* Exercise brief:
Filter the material below so that only lines containing "base" remain.
====== Source data ======
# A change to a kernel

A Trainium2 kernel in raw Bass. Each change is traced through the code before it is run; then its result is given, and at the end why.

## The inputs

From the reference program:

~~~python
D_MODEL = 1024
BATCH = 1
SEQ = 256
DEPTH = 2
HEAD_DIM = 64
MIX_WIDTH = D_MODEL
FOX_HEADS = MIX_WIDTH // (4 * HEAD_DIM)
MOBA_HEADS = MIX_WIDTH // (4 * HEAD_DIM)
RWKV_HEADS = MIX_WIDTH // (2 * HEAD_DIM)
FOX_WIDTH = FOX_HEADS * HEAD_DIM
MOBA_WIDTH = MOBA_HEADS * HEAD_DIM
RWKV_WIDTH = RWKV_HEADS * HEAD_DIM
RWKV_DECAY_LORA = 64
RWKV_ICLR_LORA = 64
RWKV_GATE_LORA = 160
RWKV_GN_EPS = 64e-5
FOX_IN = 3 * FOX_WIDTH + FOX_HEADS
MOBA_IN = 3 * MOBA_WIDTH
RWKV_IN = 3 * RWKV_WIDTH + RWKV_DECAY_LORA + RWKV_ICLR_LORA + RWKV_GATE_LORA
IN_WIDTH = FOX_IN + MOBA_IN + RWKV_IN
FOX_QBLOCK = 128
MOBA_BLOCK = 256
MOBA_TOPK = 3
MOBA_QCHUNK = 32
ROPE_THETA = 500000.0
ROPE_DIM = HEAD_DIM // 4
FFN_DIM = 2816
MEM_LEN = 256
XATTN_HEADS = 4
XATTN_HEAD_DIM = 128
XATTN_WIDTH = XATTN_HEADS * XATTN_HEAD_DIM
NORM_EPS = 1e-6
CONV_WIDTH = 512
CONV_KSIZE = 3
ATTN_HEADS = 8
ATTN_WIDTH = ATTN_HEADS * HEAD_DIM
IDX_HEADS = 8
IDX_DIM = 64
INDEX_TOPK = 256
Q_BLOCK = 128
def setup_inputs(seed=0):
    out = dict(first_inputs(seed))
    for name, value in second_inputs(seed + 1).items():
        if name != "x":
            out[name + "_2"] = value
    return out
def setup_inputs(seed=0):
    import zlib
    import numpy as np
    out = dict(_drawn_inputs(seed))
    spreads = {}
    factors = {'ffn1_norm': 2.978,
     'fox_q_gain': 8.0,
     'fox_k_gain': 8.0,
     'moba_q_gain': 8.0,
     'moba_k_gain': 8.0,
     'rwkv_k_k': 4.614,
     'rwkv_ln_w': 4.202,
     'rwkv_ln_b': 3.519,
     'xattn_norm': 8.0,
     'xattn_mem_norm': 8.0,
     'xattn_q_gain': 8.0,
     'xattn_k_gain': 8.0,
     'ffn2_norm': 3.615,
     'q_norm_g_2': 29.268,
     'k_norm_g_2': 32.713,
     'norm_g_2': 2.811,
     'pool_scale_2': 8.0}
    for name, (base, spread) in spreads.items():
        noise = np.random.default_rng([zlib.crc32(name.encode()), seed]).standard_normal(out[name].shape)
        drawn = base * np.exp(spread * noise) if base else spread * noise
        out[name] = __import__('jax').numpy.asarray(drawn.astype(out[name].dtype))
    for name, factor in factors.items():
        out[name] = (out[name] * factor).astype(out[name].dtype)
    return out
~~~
======
* Task answer:
    for name, (base, spread) in spreads.items():
        drawn = base * np.exp(spread * noise) if base else spread * noise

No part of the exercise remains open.